Data provided:
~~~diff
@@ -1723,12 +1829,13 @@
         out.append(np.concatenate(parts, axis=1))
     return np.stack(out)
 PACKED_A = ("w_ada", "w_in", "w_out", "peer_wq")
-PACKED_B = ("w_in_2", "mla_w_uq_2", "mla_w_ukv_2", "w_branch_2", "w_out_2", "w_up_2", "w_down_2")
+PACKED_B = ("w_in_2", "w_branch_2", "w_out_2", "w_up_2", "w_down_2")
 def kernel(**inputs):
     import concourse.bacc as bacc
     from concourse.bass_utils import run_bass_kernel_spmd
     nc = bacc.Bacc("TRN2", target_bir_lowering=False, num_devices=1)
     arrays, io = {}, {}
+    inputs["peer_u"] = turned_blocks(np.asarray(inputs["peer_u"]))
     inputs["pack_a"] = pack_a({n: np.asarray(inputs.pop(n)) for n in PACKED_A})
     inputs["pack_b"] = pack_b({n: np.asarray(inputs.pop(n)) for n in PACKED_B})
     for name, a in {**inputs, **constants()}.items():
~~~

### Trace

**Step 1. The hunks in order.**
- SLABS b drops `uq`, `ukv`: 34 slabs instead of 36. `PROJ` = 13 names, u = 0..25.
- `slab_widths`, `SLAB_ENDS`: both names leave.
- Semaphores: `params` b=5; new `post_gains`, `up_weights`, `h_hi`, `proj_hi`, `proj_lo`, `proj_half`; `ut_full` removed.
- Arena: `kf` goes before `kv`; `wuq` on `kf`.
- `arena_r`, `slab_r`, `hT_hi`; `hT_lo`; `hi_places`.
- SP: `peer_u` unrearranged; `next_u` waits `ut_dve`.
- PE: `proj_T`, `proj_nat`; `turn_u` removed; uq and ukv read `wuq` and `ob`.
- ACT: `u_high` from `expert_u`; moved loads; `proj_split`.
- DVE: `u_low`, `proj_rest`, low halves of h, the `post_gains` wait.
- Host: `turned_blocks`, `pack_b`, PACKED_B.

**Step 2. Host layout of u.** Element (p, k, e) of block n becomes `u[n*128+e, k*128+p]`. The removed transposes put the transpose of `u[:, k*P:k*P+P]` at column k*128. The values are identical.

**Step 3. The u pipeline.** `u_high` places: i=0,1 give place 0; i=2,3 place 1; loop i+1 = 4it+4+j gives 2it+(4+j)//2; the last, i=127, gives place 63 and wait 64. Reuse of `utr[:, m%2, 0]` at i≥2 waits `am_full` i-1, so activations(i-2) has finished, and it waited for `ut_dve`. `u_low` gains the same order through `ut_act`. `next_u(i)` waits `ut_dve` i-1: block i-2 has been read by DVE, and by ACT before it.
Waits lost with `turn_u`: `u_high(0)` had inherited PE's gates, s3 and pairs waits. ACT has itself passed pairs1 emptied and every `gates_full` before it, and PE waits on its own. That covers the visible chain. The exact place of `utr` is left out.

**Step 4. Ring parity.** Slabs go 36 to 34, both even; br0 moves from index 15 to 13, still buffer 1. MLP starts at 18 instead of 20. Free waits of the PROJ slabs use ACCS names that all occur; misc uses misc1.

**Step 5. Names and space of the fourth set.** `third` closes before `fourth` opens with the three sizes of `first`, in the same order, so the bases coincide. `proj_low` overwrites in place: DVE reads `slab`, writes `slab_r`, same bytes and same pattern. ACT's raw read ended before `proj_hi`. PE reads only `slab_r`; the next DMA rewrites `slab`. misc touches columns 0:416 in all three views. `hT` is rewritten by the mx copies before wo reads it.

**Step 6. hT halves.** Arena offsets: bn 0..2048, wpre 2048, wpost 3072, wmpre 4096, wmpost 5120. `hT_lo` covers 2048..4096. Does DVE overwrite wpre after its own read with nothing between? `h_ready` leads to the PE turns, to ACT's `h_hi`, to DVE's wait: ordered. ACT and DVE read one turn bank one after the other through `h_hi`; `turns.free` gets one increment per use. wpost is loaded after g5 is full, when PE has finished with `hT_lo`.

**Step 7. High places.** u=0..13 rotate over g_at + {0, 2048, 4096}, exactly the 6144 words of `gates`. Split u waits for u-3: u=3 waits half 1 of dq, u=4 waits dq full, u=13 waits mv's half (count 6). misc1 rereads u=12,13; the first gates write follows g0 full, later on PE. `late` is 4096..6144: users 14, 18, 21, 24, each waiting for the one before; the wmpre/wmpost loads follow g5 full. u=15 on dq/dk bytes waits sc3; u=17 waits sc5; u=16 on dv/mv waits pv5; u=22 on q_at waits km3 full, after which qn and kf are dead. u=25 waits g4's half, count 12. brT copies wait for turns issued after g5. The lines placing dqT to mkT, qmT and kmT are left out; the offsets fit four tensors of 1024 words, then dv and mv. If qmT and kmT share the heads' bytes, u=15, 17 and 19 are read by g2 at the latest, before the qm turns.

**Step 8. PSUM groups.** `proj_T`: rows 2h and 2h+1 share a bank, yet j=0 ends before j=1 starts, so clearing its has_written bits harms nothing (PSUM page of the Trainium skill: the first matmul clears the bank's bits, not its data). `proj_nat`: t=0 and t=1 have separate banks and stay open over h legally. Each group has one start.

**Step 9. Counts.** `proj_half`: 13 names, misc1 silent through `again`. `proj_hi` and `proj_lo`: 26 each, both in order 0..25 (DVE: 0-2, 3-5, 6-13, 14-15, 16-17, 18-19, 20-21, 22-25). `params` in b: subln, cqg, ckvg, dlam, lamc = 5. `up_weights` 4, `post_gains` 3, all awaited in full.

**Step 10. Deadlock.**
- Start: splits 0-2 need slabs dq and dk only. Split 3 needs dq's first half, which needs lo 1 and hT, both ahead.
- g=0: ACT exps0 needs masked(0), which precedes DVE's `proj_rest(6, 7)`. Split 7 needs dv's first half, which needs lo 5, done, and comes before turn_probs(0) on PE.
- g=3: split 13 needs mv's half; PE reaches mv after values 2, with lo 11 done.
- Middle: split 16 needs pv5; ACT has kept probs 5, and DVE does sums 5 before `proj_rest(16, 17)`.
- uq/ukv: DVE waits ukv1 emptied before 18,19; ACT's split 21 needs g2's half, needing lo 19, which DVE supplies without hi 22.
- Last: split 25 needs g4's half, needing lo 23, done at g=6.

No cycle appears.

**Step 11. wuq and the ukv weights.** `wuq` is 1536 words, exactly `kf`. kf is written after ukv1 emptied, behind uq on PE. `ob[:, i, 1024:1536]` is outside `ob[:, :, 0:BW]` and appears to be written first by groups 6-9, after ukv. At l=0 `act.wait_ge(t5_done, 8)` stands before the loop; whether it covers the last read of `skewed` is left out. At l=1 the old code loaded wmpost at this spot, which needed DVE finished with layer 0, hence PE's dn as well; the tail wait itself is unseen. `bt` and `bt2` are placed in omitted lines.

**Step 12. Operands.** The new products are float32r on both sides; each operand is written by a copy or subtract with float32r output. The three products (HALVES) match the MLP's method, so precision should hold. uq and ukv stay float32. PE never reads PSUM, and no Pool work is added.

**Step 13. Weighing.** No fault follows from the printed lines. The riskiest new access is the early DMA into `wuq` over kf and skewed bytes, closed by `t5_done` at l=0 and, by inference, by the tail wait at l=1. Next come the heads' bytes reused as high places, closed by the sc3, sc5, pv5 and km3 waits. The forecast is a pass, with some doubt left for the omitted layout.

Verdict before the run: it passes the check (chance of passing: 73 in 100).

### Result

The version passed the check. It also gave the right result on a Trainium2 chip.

Required action: Copy down the complete data exactly as supplied.

Written answer:
~~~diff
@@ -1723,12 +1829,13 @@
         out.append(np.concatenate(parts, axis=1))
     return np.stack(out)
 PACKED_A = ("w_ada", "w_in", "w_out", "peer_wq")
-PACKED_B = ("w_in_2", "mla_w_uq_2", "mla_w_ukv_2", "w_branch_2", "w_out_2", "w_up_2", "w_down_2")
+PACKED_B = ("w_in_2", "w_branch_2", "w_out_2", "w_up_2", "w_down_2")
 def kernel(**inputs):
     import concourse.bacc as bacc
     from concourse.bass_utils import run_bass_kernel_spmd
     nc = bacc.Bacc("TRN2", target_bir_lowering=False, num_devices=1)
     arrays, io = {}, {}
+    inputs["peer_u"] = turned_blocks(np.asarray(inputs["peer_u"]))
     inputs["pack_a"] = pack_a({n: np.asarray(inputs.pop(n)) for n in PACKED_A})
     inputs["pack_b"] = pack_b({n: np.asarray(inputs.pop(n)) for n in PACKED_B})
     for name, a in {**inputs, **constants()}.items():
~~~

### Trace

**Step 1. The hunks in order.**
- SLABS b drops `uq`, `ukv`: 34 slabs instead of 36. `PROJ` = 13 names, u = 0..25.
- `slab_widths`, `SLAB_ENDS`: both names leave.
- Semaphores: `params` b=5; new `post_gains`, `up_weights`, `h_hi`, `proj_hi`, `proj_lo`, `proj_half`; `ut_full` removed.
- Arena: `kf` goes before `kv`; `wuq` on `kf`.
- `arena_r`, `slab_r`, `hT_hi`; `hT_lo`; `hi_places`.
- SP: `peer_u` unrearranged; `next_u` waits `ut_dve`.
- PE: `proj_T`, `proj_nat`; `turn_u` removed; uq and ukv read `wuq` and `ob`.
- ACT: `u_high` from `expert_u`; moved loads; `proj_split`.
- DVE: `u_low`, `proj_rest`, low halves of h, the `post_gains` wait.
- Host: `turned_blocks`, `pack_b`, PACKED_B.

**Step 2. Host layout of u.** Element (p, k, e) of block n becomes `u[n*128+e, k*128+p]`. The removed transposes put the transpose of `u[:, k*P:k*P+P]` at column k*128. The values are identical.

**Step 3. The u pipeline.** `u_high` places: i=0,1 give place 0; i=2,3 place 1; loop i+1 = 4it+4+j gives 2it+(4+j)//2; the last, i=127, gives place 63 and wait 64. Reuse of `utr[:, m%2, 0]` at i≥2 waits `am_full` i-1, so activations(i-2) has finished, and it waited for `ut_dve`. `u_low` gains the same order through `ut_act`. `next_u(i)` waits `ut_dve` i-1: block i-2 has been read by DVE, and by ACT before it.
Waits lost with `turn_u`: `u_high(0)` had inherited PE's gates, s3 and pairs waits. ACT has itself passed pairs1 emptied and every `gates_full` before it, and PE waits on its own. That covers the visible chain. The exact place of `utr` is left out.

**Step 4. Ring parity.** Slabs go 36 to 34, both even; br0 moves from index 15 to 13, still buffer 1. MLP starts at 18 instead of 20. Free waits of the PROJ slabs use ACCS names that all occur; misc uses misc1.

**Step 5. Names and space of the fourth set.** `third` closes before `fourth` opens with the three sizes of `first`, in the same order, so the bases coincide. `proj_low` overwrites in place: DVE reads `slab`, writes `slab_r`, same bytes and same pattern. ACT's raw read ended before `proj_hi`. PE reads only `slab_r`; the next DMA rewrites `slab`. misc touches columns 0:416 in all three views. `hT` is rewritten by the mx copies before wo reads it.

**Step 6. hT halves.** Arena offsets: bn 0..2048, wpre 2048, wpost 3072, wmpre 4096, wmpost 5120. `hT_lo` covers 2048..4096. Does DVE overwrite wpre after its own read with nothing between? `h_ready` leads to the PE turns, to ACT's `h_hi`, to DVE's wait: ordered. ACT and DVE read one turn bank one after the other through `h_hi`; `turns.free` gets one increment per use. wpost is loaded after g5 is full, when PE has finished with `hT_lo`.

**Step 7. High places.** u=0..13 rotate over g_at + {0, 2048, 4096}, exactly the 6144 words of `gates`. Split u waits for u-3: u=3 waits half 1 of dq, u=4 waits dq full, u=13 waits mv's half (count 6). misc1 rereads u=12,13; the first gates write follows g0 full, later on PE. `late` is 4096..6144: users 14, 18, 21, 24, each waiting for the one before; the wmpre/wmpost loads follow g5 full. u=15 on dq/dk bytes waits sc3; u=17 waits sc5; u=16 on dv/mv waits pv5; u=22 on q_at waits km3 full, after which qn and kf are dead. u=25 waits g4's half, count 12. brT copies wait for turns issued after g5. The lines placing dqT to mkT, qmT and kmT are left out; the offsets fit four tensors of 1024 words, then dv and mv. If qmT and kmT share the heads' bytes, u=15, 17 and 19 are read by g2 at the latest, before the qm turns.

**Step 8. PSUM groups.** `proj_T`: rows 2h and 2h+1 share a bank, yet j=0 ends before j=1 starts, so clearing its has_written bits harms nothing (PSUM page of the Trainium skill: the first matmul clears the bank's bits, not its data). `proj_nat`: t=0 and t=1 have separate banks and stay open over h legally. Each group has one start.

**Step 9. Counts.** `proj_half`: 13 names, misc1 silent through `again`. `proj_hi` and `proj_lo`: 26 each, both in order 0..25 (DVE: 0-2, 3-5, 6-13, 14-15, 16-17, 18-19, 20-21, 22-25). `params` in b: subln, cqg, ckvg, dlam, lamc = 5. `up_weights` 4, `post_gains` 3, all awaited in full.

**Step 10. Deadlock.**
- Start: splits 0-2 need slabs dq and dk only. Split 3 needs dq's first half, which needs lo 1 and hT, both ahead.
- g=0: ACT exps0 needs masked(0), which precedes DVE's `proj_rest(6, 7)`. Split 7 needs dv's first half, which needs lo 5, done, and comes before turn_probs(0) on PE.
- g=3: split 13 needs mv's half; PE reaches mv after values 2, with lo 11 done.
- Middle: split 16 needs pv5; ACT has kept probs 5, and DVE does sums 5 before `proj_rest(16, 17)`.
- uq/ukv: DVE waits ukv1 emptied before 18,19; ACT's split 21 needs g2's half, needing lo 19, which DVE supplies without hi 22.
- Last: split 25 needs g4's half, needing lo 23, done at g=6.

No cycle appears.

**Step 11. wuq and the ukv weights.** `wuq` is 1536 words, exactly `kf`. kf is written after ukv1 emptied, behind uq on PE. `ob[:, i, 1024:1536]` is outside `ob[:, :, 0:BW]` and appears to be written first by groups 6-9, after ukv. At l=0 `act.wait_ge(t5_done, 8)` stands before the loop; whether it covers the last read of `skewed` is left out. At l=1 the old code loaded wmpost at this spot, which needed DVE finished with layer 0, hence PE's dn as well; the tail wait itself is unseen. `bt` and `bt2` are placed in omitted lines.

**Step 12. Operands.** The new products are float32r on both sides; each operand is written by a copy or subtract with float32r output. The three products (HALVES) match the MLP's method, so precision should hold. uq and ukv stay float32. PE never reads PSUM, and no Pool work is added.

**Step 13. Weighing.** No fault follows from the printed lines. The riskiest new access is the early DMA into `wuq` over kf and skewed bytes, closed by `t5_done` at l=0 and, by inference, by the tail wait at l=1. Next come the heads' bytes reused as high places, closed by the sc3, sc5, pv5 and km3 waits. The forecast is a pass, with some doubt left for the omitted layout.

Verdict before the run: it passes the check (chance of passing: 73 in 100).

### Result

The version passed the check. It also gave the right result on a Trainium2 chip.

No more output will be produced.